INSTRUCTIONS FOR THE TASK → When you reach the line with "cause of the" in the data below, begin printing lines exactly, and stop once the line with "61.8 | 17.9 |" has been printed.

---+---

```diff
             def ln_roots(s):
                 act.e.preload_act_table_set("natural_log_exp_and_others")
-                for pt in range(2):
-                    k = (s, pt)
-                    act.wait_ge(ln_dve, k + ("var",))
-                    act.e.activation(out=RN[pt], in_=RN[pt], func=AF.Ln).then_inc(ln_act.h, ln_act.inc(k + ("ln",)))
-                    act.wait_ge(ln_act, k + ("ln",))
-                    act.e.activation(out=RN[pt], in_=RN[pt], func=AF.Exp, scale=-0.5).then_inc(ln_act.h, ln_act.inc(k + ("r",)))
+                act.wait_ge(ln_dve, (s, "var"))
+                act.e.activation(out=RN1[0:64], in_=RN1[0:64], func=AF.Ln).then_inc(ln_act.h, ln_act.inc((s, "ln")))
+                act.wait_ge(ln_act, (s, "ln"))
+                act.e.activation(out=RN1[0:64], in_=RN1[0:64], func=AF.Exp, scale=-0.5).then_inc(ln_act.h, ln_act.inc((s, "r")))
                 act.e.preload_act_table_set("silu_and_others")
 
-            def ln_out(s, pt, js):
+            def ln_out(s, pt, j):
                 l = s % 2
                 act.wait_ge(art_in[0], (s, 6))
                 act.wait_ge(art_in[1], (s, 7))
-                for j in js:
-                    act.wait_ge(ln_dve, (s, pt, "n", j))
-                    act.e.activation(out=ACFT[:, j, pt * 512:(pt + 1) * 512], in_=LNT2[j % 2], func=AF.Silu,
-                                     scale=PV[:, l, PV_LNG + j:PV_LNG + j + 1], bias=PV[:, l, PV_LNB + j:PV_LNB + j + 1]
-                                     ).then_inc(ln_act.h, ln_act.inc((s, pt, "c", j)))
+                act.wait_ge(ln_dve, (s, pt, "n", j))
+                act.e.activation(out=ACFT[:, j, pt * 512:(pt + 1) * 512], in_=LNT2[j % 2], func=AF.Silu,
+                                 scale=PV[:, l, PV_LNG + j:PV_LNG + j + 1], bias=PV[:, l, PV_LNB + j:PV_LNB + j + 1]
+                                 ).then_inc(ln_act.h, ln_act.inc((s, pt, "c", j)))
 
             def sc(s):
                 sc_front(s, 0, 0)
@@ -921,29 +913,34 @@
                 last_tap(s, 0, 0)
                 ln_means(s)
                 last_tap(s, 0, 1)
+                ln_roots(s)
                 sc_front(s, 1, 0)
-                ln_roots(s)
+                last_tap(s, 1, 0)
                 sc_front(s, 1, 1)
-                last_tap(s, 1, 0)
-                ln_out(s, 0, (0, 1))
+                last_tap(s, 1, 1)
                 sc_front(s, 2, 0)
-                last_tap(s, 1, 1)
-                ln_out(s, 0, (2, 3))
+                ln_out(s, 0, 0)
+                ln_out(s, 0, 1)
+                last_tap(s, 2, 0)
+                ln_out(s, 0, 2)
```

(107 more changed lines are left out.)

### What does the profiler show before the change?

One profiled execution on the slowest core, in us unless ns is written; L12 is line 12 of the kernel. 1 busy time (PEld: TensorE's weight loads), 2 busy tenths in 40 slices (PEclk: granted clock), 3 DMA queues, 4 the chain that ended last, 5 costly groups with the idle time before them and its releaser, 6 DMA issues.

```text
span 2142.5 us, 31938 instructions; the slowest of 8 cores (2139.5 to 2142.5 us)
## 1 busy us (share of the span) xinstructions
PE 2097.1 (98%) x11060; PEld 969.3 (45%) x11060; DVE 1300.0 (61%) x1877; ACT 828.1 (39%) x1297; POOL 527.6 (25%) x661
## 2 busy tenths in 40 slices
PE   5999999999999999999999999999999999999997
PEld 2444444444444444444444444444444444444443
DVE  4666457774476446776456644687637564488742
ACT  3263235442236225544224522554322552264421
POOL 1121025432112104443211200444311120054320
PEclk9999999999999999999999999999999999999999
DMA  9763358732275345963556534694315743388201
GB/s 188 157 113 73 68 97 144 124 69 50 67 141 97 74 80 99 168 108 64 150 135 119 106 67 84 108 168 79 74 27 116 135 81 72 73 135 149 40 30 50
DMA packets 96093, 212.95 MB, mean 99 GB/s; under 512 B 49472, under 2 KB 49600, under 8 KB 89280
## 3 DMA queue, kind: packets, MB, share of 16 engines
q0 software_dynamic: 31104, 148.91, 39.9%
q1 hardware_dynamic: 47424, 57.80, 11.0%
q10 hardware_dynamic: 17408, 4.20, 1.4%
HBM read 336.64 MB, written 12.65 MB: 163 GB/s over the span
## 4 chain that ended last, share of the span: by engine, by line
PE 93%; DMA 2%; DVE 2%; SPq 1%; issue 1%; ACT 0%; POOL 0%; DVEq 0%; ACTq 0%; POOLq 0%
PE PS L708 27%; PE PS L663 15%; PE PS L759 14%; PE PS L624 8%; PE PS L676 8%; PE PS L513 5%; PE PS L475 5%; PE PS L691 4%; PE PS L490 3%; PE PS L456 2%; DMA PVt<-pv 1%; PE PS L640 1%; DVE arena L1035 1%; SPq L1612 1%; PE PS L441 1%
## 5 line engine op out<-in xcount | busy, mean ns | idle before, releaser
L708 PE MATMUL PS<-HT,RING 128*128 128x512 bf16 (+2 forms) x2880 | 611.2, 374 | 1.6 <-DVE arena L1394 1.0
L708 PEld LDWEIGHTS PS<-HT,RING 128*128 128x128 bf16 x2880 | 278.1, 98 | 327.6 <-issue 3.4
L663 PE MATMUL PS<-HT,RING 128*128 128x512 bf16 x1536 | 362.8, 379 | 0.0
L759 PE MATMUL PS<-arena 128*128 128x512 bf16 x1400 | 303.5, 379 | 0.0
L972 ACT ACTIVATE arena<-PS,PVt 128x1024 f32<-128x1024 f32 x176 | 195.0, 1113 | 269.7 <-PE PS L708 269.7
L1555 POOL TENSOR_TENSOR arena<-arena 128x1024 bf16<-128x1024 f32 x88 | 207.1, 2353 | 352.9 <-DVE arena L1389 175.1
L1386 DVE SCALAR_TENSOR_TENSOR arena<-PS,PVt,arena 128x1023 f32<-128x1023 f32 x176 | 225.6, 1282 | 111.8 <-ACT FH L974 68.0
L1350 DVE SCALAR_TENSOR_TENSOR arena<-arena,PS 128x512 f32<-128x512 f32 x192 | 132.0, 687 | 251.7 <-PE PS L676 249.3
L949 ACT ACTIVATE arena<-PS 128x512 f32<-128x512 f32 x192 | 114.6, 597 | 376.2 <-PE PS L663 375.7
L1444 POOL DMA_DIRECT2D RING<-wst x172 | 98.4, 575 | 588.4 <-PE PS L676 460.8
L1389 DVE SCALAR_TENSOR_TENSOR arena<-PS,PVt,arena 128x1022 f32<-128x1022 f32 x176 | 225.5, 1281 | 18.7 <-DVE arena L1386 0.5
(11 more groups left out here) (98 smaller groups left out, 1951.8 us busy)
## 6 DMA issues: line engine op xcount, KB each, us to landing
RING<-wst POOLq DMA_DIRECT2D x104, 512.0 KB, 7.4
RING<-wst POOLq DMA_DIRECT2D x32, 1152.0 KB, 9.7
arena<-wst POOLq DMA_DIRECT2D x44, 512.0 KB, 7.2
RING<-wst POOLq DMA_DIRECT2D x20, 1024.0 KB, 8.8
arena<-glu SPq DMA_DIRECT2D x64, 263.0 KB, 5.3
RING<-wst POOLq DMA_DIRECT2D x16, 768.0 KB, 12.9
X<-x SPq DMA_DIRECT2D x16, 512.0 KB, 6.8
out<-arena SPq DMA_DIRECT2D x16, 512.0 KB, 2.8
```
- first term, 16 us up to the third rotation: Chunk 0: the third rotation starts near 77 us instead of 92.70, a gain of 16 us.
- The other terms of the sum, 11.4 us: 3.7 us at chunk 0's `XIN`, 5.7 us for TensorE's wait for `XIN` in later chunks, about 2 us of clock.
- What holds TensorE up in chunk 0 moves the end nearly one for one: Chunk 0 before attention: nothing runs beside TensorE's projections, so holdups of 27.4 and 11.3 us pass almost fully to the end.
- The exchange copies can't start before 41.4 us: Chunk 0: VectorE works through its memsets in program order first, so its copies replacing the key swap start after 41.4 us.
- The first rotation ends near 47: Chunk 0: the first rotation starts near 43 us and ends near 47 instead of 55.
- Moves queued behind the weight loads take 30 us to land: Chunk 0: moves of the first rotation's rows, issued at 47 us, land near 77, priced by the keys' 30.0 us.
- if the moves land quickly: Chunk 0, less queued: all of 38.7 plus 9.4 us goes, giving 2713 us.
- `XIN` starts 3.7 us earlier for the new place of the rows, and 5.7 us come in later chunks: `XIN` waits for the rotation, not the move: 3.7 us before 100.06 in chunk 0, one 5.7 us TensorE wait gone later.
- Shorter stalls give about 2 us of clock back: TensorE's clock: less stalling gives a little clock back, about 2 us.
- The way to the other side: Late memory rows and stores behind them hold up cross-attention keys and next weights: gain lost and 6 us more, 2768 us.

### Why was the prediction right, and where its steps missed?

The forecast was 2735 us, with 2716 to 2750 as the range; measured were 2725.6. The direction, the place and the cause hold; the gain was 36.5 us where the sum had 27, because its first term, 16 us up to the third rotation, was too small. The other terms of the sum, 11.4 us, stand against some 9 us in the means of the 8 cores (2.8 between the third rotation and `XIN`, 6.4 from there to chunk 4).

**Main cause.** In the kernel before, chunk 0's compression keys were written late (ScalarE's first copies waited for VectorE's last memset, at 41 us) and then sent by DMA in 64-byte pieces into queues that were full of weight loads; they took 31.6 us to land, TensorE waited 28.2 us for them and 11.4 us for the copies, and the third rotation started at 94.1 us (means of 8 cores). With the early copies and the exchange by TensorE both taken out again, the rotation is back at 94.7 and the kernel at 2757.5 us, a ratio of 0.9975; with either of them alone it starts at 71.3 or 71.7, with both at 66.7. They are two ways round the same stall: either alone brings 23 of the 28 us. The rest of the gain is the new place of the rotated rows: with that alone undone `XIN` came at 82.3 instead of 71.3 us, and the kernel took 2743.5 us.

---+---

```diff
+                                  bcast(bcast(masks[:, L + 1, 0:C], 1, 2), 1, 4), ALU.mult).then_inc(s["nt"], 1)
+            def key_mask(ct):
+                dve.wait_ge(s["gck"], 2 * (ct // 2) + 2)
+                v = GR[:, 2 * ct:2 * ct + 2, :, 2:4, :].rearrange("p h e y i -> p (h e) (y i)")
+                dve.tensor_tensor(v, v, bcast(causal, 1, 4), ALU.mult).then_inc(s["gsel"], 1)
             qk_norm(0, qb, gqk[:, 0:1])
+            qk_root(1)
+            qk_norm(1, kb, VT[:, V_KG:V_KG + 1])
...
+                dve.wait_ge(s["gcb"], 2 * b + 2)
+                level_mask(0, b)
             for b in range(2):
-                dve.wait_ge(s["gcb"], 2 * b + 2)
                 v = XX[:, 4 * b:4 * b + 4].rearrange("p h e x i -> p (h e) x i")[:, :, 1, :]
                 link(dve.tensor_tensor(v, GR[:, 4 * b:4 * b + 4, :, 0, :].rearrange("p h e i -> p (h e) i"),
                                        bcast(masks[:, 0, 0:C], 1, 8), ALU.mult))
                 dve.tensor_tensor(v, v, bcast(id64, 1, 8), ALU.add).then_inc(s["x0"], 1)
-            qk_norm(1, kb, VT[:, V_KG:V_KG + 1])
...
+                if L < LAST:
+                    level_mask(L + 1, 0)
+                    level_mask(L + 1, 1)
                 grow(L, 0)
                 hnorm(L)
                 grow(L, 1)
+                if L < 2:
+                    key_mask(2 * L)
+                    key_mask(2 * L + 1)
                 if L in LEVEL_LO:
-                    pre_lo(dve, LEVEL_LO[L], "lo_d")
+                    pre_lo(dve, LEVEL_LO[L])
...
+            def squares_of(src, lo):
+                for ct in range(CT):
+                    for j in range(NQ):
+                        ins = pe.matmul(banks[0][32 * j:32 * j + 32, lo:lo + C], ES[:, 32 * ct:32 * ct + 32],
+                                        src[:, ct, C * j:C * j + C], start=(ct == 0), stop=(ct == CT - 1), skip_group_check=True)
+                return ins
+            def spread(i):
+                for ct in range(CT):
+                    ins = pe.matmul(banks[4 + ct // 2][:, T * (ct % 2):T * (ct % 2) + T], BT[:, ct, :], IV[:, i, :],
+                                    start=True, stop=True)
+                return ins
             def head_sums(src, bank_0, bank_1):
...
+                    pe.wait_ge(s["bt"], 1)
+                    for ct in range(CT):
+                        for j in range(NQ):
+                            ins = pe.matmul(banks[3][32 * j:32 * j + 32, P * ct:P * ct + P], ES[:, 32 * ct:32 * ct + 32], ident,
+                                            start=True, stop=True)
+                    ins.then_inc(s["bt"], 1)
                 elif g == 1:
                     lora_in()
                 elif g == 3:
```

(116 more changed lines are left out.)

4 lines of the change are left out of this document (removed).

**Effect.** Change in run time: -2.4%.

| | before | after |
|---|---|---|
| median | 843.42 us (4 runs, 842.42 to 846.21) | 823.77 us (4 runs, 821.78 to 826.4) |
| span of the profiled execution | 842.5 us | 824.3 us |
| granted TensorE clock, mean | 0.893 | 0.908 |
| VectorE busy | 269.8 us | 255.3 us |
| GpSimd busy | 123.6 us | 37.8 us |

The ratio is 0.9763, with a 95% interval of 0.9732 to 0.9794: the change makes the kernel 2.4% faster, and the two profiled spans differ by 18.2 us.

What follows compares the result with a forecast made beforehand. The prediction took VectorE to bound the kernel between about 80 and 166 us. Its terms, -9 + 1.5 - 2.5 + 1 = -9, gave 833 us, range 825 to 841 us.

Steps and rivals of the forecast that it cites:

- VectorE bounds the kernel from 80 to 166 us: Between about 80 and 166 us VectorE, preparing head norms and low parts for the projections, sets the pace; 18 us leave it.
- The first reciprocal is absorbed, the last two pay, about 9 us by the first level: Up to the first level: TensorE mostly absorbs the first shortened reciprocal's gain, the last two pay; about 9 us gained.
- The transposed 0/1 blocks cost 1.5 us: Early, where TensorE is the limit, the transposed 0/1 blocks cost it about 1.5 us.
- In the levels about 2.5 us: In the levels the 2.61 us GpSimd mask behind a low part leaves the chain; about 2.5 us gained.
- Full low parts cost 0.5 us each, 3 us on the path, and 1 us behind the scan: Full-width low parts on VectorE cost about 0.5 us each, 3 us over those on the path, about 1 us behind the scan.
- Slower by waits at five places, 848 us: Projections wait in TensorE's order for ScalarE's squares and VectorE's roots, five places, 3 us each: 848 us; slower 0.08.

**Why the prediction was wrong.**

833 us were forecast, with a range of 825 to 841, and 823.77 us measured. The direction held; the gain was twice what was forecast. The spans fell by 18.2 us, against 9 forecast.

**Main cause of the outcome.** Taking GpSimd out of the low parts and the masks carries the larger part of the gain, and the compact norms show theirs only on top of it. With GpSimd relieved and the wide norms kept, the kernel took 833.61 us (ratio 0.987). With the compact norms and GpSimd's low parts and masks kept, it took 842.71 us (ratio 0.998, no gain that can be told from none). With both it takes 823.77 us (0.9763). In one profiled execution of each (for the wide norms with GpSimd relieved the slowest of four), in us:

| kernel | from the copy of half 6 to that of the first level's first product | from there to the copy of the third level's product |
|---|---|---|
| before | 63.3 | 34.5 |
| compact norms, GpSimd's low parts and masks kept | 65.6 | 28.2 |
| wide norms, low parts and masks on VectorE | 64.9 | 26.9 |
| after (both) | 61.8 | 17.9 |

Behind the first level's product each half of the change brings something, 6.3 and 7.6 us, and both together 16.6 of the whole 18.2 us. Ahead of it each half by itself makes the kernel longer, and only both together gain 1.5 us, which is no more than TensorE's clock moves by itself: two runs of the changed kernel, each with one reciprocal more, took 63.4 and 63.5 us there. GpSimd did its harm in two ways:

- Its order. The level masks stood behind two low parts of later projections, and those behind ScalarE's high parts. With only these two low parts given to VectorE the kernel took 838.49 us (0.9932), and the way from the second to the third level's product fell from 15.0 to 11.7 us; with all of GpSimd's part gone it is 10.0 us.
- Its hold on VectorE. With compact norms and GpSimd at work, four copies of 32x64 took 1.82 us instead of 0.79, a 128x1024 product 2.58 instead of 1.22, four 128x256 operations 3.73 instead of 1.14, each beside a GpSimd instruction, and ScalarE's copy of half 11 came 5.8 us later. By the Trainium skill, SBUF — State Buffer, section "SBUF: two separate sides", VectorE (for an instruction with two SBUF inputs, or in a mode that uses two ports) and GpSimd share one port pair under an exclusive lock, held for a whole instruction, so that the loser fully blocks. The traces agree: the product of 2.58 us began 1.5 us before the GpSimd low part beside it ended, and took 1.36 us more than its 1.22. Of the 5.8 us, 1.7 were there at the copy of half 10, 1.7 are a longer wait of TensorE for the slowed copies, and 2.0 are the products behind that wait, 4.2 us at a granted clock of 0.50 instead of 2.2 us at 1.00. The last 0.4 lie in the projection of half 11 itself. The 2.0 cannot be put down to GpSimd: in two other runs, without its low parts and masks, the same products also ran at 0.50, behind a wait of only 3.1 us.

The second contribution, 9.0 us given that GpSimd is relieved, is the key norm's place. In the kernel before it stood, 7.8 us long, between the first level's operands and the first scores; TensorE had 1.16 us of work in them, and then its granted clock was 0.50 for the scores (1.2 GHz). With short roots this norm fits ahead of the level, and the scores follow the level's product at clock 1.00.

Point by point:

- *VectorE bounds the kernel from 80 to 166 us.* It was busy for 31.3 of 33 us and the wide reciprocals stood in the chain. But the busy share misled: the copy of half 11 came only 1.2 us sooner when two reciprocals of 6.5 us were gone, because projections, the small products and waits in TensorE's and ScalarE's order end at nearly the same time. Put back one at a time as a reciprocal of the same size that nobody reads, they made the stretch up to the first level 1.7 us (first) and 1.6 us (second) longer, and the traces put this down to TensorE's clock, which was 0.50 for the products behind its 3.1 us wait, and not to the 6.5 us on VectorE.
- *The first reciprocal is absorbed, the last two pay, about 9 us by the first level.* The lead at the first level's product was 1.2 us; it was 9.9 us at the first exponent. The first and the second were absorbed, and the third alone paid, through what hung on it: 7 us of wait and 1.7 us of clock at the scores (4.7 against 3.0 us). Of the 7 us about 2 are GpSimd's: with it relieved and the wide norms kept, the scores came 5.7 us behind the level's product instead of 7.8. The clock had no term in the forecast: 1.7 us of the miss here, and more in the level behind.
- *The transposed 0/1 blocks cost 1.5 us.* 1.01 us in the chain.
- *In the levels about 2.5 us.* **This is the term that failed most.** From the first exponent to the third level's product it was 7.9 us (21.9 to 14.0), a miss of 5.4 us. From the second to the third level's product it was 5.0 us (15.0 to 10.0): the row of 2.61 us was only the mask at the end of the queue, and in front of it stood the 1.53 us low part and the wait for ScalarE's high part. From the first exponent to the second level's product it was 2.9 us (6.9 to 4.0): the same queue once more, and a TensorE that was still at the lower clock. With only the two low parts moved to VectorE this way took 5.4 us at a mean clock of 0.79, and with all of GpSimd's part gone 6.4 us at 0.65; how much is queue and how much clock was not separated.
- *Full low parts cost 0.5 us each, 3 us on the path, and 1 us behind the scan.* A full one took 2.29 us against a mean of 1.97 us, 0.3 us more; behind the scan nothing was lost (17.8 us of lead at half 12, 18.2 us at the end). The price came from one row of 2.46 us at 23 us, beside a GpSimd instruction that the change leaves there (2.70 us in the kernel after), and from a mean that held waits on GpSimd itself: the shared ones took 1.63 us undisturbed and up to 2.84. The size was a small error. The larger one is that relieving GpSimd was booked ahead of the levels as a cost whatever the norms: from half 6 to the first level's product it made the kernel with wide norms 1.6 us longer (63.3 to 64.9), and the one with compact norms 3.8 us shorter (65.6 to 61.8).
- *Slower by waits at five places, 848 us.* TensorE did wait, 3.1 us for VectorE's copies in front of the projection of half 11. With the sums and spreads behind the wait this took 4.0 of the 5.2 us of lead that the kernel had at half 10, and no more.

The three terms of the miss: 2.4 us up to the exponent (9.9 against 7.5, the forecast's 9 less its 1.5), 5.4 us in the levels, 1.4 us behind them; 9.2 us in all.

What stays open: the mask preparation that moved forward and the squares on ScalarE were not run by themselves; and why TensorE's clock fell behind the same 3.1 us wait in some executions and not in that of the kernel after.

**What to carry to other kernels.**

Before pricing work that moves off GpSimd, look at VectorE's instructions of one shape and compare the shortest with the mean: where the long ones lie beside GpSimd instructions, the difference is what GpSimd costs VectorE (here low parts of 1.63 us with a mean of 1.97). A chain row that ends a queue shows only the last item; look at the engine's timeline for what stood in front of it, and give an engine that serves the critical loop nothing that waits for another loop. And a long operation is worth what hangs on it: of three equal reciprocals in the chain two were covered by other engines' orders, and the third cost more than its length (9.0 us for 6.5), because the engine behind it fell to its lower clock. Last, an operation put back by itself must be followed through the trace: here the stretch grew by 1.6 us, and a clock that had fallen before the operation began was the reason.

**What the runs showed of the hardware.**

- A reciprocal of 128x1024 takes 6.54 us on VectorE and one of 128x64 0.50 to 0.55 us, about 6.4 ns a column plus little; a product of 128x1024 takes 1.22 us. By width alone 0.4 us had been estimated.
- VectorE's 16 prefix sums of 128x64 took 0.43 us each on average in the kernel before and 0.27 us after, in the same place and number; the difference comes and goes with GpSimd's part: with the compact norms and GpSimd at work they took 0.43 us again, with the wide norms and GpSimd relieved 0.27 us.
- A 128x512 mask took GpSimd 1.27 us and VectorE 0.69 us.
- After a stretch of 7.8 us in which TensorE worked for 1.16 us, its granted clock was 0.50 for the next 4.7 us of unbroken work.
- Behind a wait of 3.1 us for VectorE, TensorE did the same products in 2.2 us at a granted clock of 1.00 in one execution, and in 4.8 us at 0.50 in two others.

---+---

RESPONSE AREA →
**Main cause of the outcome.** Taking GpSimd out of the low parts and the masks carries the larger part of the gain, and the compact norms show theirs only on top of it. With GpSimd relieved and the wide norms kept, the kernel took 833.61 us (ratio 0.987). With the compact norms and GpSimd's low parts and masks kept, it took 842.71 us (ratio 0.998, no gain that can be told from none). With both it takes 823.77 us (0.9763). In one profiled execution of each (for the wide norms with GpSimd relieved the slowest of four), in us:

| kernel | from the copy of half 6 to that of the first level's first product | from there to the copy of the third level's product |
|---|---|---|
| before | 63.3 | 34.5 |
| compact norms, GpSimd's low parts and masks kept | 65.6 | 28.2 |
| wide norms, low parts and masks on VectorE | 64.9 | 26.9 |
| after (both) | 61.8 | 17.9 |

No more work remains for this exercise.